__Work order__
When the line containing "are read unwritten." appears in the entries below, begin printing there and stop after the line containing "matmul reads them."; print each of those lines exactly and no other line.

Data entries
• • • • •
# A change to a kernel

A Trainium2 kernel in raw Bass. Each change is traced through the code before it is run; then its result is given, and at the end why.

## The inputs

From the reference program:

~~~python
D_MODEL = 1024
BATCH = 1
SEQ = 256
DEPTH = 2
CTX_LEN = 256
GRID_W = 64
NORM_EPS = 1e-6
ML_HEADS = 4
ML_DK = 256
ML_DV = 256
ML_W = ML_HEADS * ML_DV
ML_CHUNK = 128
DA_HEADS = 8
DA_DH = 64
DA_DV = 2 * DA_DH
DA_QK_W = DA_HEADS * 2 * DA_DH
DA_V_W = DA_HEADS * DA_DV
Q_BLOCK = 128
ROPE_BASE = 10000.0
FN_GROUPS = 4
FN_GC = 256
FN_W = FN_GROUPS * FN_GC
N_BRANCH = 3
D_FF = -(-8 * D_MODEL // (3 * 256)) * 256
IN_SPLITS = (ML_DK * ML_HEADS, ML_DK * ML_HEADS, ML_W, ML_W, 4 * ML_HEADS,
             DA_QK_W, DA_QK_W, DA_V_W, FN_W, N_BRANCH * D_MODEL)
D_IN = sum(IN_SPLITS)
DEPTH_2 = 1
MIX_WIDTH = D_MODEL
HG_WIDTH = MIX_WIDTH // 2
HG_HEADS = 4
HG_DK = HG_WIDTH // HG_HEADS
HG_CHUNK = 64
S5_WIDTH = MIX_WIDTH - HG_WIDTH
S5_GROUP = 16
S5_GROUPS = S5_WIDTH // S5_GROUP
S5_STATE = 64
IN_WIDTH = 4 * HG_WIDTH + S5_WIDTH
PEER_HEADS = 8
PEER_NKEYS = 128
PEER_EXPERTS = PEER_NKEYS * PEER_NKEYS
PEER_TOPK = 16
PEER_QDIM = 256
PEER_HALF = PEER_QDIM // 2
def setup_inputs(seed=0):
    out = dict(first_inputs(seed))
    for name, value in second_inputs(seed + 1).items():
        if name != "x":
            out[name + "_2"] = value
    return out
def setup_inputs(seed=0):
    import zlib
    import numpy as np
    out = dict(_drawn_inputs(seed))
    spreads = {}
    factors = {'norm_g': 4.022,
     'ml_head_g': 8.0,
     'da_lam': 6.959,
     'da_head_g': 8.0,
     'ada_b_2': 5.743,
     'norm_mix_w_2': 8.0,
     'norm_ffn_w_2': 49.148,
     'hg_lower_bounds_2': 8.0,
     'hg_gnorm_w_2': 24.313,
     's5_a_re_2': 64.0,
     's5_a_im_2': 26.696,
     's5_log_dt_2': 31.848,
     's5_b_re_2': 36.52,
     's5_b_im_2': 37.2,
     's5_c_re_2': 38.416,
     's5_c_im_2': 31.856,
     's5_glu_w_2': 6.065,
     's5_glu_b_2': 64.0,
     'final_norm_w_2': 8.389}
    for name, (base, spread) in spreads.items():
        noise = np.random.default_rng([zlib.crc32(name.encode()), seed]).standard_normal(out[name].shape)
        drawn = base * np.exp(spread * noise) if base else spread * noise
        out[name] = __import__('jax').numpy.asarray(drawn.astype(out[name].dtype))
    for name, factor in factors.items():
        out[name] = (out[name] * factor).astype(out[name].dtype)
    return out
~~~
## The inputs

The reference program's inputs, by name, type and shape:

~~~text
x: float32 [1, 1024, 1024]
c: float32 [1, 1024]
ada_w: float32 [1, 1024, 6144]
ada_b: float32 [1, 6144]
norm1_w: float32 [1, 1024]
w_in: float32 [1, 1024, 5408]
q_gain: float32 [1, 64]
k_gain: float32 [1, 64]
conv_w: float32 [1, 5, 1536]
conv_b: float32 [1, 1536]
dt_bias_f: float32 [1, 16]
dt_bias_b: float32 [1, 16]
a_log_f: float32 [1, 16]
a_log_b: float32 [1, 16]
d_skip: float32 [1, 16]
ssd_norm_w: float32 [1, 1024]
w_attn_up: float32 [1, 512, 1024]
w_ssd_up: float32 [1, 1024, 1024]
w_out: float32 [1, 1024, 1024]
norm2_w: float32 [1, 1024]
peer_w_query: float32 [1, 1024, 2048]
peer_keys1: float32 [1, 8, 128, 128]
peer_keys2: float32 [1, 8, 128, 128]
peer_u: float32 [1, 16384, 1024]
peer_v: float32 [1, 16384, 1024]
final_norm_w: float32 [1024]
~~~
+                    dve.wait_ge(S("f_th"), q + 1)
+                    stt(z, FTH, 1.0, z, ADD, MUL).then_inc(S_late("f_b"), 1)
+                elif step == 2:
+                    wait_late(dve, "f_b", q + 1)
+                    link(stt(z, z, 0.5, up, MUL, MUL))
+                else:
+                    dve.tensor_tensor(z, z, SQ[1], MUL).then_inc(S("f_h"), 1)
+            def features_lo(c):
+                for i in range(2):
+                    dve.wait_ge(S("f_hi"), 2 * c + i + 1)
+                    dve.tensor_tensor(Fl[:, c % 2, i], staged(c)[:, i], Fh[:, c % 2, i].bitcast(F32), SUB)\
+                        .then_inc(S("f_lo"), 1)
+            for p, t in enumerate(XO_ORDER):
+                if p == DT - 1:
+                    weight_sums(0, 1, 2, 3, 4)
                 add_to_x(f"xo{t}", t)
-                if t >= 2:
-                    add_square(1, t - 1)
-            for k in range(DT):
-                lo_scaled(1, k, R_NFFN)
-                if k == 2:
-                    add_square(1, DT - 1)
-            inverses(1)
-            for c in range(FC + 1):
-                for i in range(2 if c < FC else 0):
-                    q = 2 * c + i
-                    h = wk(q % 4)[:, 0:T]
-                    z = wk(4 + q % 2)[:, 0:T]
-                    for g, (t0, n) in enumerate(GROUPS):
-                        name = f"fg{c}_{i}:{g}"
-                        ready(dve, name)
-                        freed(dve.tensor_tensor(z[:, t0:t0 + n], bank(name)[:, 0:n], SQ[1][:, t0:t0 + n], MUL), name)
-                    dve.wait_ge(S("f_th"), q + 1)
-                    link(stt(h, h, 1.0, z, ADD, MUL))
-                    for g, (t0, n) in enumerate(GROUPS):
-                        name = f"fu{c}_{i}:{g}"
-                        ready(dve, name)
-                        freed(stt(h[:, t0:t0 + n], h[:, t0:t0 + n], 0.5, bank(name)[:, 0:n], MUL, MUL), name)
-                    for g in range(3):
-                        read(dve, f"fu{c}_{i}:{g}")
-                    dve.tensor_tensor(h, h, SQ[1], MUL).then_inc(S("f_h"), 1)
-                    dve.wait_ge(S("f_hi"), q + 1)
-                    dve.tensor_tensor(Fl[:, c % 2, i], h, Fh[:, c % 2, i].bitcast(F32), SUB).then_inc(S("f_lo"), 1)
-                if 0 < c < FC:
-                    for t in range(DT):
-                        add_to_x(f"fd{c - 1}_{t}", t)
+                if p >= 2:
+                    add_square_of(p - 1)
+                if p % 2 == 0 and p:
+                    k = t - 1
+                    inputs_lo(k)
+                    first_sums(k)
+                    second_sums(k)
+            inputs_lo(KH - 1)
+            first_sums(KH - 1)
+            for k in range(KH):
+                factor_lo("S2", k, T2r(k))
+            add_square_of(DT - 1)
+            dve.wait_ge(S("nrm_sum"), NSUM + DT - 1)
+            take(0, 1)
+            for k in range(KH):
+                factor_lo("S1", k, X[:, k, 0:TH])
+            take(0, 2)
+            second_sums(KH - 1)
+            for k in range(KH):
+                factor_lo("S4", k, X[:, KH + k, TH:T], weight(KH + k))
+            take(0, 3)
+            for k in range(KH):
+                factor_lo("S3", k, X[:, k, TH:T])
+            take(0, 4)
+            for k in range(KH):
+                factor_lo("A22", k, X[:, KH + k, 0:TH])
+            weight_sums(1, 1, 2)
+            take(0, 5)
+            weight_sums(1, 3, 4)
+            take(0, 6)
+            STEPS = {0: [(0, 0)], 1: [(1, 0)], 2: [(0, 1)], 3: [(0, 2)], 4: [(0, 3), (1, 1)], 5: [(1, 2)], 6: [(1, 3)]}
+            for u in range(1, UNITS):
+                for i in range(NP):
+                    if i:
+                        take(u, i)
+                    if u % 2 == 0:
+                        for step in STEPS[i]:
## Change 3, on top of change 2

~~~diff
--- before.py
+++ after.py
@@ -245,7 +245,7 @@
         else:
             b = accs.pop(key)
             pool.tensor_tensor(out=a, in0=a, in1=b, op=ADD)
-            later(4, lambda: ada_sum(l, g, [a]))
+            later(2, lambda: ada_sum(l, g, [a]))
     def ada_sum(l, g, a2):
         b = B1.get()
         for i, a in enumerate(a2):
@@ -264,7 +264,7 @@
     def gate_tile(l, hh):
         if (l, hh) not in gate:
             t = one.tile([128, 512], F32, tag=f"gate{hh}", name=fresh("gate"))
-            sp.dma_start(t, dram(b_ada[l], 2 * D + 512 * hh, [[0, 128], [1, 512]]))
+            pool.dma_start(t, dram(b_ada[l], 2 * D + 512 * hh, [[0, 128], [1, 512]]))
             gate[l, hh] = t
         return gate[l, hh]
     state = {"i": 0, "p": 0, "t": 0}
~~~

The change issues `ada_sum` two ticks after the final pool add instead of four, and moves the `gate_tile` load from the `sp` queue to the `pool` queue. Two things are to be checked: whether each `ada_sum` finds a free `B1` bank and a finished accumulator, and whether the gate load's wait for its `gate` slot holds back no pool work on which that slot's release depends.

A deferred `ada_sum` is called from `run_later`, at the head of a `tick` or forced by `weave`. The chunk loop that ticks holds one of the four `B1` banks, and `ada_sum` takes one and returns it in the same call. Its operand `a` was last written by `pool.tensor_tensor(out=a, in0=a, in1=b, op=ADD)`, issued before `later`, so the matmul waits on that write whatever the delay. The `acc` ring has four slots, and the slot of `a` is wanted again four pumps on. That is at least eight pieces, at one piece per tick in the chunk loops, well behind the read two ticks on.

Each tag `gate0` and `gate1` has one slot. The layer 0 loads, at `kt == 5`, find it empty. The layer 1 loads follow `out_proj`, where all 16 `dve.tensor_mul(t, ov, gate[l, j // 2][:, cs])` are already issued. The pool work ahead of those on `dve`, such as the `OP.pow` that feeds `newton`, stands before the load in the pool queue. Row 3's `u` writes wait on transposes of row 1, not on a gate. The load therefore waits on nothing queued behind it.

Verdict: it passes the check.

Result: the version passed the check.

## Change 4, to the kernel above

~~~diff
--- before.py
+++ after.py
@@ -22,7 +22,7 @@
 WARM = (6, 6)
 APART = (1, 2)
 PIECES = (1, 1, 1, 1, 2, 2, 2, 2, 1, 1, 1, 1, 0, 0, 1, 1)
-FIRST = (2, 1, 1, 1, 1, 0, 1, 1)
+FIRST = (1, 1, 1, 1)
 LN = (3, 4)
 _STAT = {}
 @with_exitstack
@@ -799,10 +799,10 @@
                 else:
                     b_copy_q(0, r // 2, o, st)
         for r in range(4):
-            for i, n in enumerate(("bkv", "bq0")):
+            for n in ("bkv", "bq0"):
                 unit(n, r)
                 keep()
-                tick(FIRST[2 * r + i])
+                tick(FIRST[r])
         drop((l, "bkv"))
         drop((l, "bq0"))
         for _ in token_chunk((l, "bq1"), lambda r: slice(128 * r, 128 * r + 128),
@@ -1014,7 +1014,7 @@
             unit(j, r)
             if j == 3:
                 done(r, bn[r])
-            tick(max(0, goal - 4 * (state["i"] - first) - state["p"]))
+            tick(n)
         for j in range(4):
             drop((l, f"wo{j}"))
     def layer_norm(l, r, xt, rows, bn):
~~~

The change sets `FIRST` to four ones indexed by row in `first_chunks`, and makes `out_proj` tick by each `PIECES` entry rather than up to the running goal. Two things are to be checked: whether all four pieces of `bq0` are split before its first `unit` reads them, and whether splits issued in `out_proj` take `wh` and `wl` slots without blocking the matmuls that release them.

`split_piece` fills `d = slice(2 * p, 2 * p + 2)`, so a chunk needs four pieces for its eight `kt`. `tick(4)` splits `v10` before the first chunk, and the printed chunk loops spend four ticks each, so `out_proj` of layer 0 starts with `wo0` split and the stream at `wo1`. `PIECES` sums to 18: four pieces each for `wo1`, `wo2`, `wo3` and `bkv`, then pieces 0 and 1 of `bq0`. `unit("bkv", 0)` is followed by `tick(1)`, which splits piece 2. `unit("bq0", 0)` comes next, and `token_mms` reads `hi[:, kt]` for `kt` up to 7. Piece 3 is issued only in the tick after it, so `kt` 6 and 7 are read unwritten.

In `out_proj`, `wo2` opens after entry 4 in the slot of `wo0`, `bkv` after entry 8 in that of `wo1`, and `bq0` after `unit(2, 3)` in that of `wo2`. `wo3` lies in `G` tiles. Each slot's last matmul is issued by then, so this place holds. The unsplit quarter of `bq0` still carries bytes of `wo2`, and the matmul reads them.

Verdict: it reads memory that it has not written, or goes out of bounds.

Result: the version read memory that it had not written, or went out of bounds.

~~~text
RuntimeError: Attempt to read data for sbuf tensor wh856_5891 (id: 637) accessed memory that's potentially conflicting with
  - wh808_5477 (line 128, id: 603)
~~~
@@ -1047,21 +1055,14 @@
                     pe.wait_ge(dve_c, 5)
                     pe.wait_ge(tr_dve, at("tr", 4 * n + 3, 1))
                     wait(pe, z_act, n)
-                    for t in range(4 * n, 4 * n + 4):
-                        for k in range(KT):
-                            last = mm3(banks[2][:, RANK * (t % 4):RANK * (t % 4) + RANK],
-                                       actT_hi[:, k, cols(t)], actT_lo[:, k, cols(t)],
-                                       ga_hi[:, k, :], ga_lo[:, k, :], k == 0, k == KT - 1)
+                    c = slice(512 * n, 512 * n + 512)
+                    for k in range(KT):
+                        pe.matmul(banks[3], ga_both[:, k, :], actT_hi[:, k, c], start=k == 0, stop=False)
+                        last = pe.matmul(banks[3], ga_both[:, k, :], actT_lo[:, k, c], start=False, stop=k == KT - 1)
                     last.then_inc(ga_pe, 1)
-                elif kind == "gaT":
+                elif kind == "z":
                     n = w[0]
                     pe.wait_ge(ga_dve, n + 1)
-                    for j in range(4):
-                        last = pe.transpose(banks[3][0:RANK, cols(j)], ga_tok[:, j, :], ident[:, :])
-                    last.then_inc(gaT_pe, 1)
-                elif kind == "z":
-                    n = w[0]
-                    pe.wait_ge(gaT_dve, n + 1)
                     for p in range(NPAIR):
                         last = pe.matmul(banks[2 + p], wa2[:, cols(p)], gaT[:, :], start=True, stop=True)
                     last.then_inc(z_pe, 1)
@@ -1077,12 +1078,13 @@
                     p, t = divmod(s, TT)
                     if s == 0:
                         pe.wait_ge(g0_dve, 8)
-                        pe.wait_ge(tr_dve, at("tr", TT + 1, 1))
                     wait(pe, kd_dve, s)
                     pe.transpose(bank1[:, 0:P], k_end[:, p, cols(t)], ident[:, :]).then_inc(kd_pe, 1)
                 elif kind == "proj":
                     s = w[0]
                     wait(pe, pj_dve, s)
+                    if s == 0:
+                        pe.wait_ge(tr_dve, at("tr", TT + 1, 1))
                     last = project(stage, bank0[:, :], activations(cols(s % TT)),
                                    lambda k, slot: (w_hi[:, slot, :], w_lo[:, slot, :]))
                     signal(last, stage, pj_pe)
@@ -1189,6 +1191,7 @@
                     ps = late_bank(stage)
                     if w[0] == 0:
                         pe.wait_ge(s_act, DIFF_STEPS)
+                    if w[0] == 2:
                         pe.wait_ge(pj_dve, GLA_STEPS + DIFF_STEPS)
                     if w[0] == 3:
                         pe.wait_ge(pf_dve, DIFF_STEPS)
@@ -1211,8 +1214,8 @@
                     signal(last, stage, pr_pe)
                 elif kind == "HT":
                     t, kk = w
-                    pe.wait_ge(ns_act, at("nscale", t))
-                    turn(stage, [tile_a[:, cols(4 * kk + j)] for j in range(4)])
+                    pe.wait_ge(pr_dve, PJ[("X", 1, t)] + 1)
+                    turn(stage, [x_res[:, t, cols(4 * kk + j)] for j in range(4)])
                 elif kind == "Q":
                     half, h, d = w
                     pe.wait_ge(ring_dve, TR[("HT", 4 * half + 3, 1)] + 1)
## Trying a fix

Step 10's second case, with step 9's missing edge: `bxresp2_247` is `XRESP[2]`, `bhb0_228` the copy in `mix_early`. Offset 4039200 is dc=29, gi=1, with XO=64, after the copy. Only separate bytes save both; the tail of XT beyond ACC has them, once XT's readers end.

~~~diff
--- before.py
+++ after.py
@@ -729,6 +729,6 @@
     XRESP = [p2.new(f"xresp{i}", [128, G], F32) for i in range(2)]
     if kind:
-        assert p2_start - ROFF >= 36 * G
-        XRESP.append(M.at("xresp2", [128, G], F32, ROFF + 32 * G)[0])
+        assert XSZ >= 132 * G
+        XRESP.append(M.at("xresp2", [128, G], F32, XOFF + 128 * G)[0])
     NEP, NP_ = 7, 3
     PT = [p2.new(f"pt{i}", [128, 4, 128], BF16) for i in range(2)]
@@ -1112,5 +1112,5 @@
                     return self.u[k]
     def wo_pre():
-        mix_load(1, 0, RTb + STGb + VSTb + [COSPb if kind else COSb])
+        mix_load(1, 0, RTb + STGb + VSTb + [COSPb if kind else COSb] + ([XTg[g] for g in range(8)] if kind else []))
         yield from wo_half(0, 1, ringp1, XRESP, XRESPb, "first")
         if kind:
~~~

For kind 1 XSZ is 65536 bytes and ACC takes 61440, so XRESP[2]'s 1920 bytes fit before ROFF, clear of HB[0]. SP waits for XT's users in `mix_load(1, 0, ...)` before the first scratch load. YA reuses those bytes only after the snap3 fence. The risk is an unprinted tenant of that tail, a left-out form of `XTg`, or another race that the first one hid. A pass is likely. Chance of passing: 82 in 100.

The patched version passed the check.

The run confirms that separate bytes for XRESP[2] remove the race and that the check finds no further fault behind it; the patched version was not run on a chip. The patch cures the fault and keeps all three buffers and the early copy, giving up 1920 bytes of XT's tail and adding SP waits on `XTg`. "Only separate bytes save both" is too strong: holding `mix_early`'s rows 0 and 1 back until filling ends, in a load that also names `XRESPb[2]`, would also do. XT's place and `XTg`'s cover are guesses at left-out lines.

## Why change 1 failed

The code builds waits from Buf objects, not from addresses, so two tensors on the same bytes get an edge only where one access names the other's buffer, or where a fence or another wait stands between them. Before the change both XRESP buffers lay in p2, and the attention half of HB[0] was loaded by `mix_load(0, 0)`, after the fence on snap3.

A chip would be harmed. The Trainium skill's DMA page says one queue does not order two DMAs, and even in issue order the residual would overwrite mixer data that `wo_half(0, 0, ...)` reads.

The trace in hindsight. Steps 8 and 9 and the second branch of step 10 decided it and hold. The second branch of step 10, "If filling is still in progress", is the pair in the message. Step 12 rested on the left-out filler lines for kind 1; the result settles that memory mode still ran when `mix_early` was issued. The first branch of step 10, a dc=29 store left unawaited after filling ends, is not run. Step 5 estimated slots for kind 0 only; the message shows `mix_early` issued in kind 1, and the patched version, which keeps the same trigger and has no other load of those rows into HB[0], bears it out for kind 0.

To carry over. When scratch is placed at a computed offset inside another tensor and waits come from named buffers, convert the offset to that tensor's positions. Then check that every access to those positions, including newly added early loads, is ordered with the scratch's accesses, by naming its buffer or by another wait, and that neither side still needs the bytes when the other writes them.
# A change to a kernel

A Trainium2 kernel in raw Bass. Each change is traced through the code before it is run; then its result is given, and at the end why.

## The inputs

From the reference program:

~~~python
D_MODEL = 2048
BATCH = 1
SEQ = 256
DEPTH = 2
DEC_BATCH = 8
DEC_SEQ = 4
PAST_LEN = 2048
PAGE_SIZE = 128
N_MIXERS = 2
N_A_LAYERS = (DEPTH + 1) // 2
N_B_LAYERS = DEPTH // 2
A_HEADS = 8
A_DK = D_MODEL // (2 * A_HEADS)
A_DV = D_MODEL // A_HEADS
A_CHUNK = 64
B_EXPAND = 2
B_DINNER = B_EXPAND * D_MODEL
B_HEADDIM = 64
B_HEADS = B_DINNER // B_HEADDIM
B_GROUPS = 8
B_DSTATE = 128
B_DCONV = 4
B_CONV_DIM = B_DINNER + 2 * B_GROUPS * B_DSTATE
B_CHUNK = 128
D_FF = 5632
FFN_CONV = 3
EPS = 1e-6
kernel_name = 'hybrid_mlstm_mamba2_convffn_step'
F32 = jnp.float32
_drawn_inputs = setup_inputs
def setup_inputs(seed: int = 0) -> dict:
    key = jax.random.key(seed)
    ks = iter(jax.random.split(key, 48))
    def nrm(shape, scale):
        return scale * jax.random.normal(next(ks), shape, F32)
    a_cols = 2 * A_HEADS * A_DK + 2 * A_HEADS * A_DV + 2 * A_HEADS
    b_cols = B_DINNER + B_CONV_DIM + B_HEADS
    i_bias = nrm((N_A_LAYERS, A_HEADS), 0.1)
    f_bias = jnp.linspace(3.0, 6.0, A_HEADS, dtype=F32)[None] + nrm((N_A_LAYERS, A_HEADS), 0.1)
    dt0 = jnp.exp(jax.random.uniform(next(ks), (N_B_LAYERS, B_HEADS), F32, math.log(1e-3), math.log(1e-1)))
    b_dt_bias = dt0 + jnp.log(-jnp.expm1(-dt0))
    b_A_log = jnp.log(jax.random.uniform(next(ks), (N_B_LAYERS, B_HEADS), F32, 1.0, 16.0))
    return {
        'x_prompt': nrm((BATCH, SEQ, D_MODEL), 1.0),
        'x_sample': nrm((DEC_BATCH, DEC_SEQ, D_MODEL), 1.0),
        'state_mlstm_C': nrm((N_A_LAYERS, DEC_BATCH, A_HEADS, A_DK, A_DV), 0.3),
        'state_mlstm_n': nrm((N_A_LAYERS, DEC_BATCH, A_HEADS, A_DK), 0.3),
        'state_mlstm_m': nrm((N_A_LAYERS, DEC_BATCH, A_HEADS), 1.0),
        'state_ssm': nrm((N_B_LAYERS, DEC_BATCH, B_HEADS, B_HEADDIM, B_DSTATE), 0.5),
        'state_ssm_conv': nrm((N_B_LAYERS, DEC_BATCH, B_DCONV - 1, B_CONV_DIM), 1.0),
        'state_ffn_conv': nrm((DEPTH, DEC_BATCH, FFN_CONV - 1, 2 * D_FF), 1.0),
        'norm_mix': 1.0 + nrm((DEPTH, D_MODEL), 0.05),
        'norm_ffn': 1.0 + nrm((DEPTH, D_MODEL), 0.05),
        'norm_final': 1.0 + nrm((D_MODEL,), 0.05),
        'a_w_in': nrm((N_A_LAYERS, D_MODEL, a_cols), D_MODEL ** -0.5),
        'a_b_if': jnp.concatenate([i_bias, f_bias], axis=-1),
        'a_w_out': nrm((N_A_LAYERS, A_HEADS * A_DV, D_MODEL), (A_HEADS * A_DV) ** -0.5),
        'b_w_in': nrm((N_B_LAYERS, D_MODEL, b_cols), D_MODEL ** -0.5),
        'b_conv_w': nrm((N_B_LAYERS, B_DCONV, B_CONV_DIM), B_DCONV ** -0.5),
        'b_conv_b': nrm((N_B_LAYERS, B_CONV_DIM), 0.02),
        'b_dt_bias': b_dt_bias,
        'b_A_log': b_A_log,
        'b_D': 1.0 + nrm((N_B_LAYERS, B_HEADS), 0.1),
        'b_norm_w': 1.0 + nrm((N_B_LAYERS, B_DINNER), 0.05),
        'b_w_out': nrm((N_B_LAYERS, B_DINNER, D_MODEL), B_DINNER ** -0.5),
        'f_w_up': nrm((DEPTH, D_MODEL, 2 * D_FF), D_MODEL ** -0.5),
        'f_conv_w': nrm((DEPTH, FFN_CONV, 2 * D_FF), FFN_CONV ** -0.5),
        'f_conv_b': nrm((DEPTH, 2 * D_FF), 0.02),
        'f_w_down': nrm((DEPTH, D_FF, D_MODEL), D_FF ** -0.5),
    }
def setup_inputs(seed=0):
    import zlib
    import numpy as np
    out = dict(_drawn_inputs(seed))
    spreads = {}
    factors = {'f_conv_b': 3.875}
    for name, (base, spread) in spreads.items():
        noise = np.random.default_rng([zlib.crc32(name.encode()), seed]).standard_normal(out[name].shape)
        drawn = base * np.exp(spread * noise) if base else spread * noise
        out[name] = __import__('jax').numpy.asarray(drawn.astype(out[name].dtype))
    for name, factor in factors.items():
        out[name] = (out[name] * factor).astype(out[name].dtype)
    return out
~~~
• • • • •
__Answer section__
`split_piece` fills `d = slice(2 * p, 2 * p + 2)`, so a chunk needs four pieces for its eight `kt`. `tick(4)` splits `v10` before the first chunk, and the printed chunk loops spend four ticks each, so `out_proj` of layer 0 starts with `wo0` split and the stream at `wo1`. `PIECES` sums to 18: four pieces each for `wo1`, `wo2`, `wo3` and `bkv`, then pieces 0 and 1 of `bq0`. `unit("bkv", 0)` is followed by `tick(1)`, which splits piece 2. `unit("bq0", 0)` comes next, and `token_mms` reads `hi[:, kt]` for `kt` up to 7. Piece 3 is issued only in the tick after it, so `kt` 6 and 7 are read unwritten.

In `out_proj`, `wo2` opens after entry 4 in the slot of `wo0`, `bkv` after entry 8 in that of `wo1`, and `bq0` after `unit(2, 3)` in that of `wo2`. `wo3` lies in `G` tiles. Each slot's last matmul is issued by then, so this place holds. The unsplit quarter of `bq0` still carries bytes of `wo2`, and the matmul reads them.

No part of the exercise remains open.